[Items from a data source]
☆ ☆ ☆ ☆ ☆

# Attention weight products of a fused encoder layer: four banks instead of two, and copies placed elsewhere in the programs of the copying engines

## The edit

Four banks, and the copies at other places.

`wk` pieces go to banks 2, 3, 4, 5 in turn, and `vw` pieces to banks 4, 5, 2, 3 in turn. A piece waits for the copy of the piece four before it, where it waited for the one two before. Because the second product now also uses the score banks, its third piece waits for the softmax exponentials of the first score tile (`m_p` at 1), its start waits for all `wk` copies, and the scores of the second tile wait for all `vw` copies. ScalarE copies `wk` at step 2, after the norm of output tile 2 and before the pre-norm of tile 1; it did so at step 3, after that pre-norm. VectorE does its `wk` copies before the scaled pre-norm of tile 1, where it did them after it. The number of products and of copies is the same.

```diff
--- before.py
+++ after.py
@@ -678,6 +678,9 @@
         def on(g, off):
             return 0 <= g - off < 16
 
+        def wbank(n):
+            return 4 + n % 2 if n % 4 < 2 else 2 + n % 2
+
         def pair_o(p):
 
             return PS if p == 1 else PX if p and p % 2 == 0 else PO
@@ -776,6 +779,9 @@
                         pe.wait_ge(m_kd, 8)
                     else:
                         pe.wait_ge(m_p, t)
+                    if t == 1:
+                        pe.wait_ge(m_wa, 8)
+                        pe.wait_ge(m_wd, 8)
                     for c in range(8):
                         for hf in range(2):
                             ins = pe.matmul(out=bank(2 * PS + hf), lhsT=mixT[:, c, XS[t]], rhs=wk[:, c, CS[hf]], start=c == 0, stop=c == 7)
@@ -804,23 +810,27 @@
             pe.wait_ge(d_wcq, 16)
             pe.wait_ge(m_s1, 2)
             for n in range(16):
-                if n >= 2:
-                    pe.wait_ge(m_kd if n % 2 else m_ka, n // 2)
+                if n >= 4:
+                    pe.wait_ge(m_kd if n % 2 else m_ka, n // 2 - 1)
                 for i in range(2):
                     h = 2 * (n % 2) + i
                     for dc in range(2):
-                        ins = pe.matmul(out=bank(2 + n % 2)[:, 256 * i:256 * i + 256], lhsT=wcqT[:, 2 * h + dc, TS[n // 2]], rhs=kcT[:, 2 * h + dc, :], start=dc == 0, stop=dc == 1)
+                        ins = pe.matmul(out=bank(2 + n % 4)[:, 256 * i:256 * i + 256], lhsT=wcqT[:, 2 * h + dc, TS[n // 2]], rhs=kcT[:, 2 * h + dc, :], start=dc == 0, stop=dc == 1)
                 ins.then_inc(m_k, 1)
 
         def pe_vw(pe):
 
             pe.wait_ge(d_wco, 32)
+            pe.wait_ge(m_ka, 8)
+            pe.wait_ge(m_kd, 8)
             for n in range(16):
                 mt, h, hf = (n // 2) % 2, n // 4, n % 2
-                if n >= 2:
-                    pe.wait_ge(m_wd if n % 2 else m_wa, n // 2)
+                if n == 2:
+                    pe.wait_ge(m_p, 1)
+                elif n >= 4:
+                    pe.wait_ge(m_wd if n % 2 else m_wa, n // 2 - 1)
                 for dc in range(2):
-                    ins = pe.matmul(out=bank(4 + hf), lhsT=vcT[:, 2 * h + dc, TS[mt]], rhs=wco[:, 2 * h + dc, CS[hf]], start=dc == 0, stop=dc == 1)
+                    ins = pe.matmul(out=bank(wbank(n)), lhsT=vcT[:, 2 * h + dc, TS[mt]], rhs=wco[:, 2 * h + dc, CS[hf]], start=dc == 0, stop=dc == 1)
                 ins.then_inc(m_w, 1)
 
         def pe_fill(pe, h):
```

☆ ☆ ☆ ☆ ☆

- What you should do: Return the opening line of the data and every line after it through the line containing "Four banks, and the copies at other places.", please, exactly as written and with nothing added.

- Your response:
# Attention weight products of a fused encoder layer: four banks instead of two, and copies placed elsewhere in the programs of the copying engines

## The edit

Four banks, and the copies at other places.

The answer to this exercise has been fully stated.